(Dataset items)
- - -

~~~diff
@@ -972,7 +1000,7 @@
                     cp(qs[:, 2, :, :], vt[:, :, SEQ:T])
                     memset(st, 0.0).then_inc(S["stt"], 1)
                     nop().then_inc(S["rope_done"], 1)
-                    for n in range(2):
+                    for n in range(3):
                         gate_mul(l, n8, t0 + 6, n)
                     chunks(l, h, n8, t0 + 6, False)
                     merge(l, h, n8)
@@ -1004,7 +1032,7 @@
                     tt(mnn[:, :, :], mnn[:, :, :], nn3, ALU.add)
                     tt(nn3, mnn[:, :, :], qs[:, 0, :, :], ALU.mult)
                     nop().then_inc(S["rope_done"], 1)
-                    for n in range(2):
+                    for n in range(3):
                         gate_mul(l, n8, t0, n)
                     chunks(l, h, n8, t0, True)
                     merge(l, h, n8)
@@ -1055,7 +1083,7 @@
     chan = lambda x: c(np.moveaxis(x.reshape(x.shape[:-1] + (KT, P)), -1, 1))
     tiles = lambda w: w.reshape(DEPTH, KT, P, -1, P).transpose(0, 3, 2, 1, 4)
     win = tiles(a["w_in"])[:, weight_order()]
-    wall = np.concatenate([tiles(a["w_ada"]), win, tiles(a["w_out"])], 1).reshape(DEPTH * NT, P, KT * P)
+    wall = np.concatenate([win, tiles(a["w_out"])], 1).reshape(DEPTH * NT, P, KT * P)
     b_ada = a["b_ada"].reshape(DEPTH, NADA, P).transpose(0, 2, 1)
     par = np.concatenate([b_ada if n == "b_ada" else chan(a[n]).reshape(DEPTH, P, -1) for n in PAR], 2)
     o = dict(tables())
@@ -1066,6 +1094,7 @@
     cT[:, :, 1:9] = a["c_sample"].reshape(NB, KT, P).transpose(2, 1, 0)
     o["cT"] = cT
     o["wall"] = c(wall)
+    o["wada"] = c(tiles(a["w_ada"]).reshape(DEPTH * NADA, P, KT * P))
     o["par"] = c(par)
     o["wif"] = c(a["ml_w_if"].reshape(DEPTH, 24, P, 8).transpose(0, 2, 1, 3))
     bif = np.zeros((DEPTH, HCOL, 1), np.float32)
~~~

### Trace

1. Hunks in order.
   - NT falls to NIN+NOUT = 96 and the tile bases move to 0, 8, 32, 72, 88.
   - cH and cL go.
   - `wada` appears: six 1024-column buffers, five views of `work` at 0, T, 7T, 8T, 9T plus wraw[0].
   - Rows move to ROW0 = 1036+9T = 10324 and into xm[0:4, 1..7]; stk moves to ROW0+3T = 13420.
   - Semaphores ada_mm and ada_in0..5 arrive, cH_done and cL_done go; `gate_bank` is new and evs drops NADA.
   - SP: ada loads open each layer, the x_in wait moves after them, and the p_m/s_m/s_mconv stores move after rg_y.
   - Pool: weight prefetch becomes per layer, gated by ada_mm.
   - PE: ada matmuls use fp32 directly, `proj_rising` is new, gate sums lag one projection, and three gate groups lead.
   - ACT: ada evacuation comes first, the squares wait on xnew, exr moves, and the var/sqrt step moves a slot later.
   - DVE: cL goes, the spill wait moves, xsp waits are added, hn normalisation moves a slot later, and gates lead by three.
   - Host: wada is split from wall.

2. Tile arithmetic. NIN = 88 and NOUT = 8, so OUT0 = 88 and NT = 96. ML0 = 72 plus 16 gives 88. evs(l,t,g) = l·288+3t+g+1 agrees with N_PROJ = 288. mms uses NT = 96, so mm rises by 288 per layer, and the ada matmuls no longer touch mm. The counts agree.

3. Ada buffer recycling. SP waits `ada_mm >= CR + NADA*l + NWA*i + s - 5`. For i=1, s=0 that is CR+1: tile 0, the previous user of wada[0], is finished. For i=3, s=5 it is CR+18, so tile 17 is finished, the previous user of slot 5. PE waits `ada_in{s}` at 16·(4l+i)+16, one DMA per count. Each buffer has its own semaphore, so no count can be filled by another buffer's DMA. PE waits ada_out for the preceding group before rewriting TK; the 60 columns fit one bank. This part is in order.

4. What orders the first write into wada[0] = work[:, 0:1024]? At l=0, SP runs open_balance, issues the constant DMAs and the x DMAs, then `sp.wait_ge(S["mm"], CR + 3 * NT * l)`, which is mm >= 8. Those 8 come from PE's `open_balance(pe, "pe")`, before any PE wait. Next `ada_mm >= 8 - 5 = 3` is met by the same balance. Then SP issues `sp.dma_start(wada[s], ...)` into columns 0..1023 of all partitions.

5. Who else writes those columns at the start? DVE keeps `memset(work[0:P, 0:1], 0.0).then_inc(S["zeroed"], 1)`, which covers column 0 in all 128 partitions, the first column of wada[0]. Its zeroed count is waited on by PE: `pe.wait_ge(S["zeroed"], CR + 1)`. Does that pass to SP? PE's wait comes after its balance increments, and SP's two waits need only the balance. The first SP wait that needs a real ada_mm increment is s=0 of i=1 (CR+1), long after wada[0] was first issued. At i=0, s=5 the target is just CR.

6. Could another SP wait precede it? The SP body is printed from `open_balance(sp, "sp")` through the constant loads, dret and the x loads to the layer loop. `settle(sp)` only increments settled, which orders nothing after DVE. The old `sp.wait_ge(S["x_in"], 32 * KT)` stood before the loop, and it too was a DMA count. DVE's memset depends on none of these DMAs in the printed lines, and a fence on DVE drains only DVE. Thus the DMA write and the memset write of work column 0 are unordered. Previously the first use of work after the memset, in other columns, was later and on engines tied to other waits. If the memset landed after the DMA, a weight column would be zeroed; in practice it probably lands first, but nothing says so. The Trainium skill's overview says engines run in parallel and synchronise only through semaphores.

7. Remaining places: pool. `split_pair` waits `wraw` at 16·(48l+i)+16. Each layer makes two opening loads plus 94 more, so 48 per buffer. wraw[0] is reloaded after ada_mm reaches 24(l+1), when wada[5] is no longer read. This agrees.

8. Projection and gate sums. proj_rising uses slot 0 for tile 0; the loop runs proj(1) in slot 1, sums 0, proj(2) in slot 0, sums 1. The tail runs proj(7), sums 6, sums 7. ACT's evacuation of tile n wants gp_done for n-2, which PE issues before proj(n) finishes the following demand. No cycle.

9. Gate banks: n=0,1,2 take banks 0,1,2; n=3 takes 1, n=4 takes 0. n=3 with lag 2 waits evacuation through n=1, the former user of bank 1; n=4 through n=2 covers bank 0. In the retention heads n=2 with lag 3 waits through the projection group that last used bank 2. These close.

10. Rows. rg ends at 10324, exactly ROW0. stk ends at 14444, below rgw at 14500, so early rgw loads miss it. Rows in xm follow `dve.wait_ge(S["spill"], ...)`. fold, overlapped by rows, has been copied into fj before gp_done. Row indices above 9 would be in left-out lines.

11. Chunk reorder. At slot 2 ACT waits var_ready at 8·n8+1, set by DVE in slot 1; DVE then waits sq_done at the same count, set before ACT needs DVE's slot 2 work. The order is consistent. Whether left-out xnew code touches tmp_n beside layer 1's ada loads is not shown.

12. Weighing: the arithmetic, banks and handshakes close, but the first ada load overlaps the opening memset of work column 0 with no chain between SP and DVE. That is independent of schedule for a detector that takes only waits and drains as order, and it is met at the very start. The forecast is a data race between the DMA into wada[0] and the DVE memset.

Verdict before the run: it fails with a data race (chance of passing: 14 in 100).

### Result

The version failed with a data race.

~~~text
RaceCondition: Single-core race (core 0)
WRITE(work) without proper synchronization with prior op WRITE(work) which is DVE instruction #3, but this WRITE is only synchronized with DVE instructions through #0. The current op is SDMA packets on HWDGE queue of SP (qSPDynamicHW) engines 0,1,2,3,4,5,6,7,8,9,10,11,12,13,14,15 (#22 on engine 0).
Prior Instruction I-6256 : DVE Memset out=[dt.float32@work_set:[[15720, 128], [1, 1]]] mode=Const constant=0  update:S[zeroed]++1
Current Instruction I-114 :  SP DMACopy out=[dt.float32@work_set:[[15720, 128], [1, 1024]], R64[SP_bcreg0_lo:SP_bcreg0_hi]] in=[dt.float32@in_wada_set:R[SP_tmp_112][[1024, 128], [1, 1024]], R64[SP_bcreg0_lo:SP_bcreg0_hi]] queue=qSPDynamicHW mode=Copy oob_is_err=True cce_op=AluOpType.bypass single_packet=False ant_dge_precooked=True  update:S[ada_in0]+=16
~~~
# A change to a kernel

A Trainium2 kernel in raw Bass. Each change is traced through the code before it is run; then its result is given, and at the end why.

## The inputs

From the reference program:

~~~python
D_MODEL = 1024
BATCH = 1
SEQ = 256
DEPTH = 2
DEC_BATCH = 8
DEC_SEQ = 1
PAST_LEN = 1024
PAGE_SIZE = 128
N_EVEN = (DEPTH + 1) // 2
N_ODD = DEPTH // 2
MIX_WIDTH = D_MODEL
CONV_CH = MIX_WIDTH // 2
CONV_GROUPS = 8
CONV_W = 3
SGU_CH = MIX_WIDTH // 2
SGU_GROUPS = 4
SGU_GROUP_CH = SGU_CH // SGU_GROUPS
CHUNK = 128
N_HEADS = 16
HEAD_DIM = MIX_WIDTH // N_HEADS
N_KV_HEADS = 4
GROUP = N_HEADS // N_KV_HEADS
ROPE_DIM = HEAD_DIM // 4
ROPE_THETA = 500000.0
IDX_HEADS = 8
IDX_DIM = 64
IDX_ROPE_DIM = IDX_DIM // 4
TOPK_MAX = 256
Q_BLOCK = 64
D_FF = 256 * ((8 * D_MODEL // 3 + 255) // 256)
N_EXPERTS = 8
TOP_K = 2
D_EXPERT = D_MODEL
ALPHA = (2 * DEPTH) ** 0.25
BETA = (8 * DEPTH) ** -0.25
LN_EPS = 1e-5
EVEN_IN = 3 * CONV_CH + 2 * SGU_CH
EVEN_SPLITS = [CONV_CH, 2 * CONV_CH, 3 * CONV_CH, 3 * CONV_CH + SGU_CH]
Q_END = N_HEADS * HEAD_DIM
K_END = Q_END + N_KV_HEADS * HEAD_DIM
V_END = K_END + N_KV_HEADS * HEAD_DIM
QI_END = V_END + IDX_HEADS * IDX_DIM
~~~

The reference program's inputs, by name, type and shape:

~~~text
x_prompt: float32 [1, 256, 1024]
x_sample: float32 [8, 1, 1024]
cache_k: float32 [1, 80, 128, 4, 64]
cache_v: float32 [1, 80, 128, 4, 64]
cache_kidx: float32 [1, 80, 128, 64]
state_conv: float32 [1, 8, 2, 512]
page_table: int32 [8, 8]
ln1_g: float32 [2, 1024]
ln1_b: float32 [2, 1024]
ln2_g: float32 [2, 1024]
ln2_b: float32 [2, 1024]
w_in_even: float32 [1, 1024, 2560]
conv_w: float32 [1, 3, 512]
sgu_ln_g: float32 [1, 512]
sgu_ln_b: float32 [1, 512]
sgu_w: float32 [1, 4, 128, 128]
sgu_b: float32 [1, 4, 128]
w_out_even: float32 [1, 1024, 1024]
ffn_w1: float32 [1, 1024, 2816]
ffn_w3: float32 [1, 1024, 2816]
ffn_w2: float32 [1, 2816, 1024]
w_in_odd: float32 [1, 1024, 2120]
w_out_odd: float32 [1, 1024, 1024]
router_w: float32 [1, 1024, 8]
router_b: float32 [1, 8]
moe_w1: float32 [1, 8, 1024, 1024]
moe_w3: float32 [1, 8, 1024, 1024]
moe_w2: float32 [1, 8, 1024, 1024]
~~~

- - -

*Task item*:
Starting at the line that has "2. Tile arithmetic." in the records above, restate word for word every line until the one that has "4. What orders", and include that one as well.

*Expected answer*:
2. Tile arithmetic. NIN = 88 and NOUT = 8, so OUT0 = 88 and NT = 96. ML0 = 72 plus 16 gives 88. evs(l,t,g) = l·288+3t+g+1 agrees with N_PROJ = 288. mms uses NT = 96, so mm rises by 288 per layer, and the ada matmuls no longer touch mm. The counts agree.

3. Ada buffer recycling. SP waits `ada_mm >= CR + NADA*l + NWA*i + s - 5`. For i=1, s=0 that is CR+1: tile 0, the previous user of wada[0], is finished. For i=3, s=5 it is CR+18, so tile 17 is finished, the previous user of slot 5. PE waits `ada_in{s}` at 16·(4l+i)+16, one DMA per count. Each buffer has its own semaphore, so no count can be filled by another buffer's DMA. PE waits ada_out for the preceding group before rewriting TK; the 60 columns fit one bank. This part is in order.

4. What orders the first write into wada[0] = work[:, 0:1024]? At l=0, SP runs open_balance, issues the constant DMAs and the x DMAs, then `sp.wait_ge(S["mm"], CR + 3 * NT * l)`, which is mm >= 8. Those 8 come from PE's `open_balance(pe, "pe")`, before any PE wait. Next `ada_mm >= 8 - 5 = 3` is met by the same balance. Then SP issues `sp.dma_start(wada[s], ...)` into columns 0..1023 of all partitions.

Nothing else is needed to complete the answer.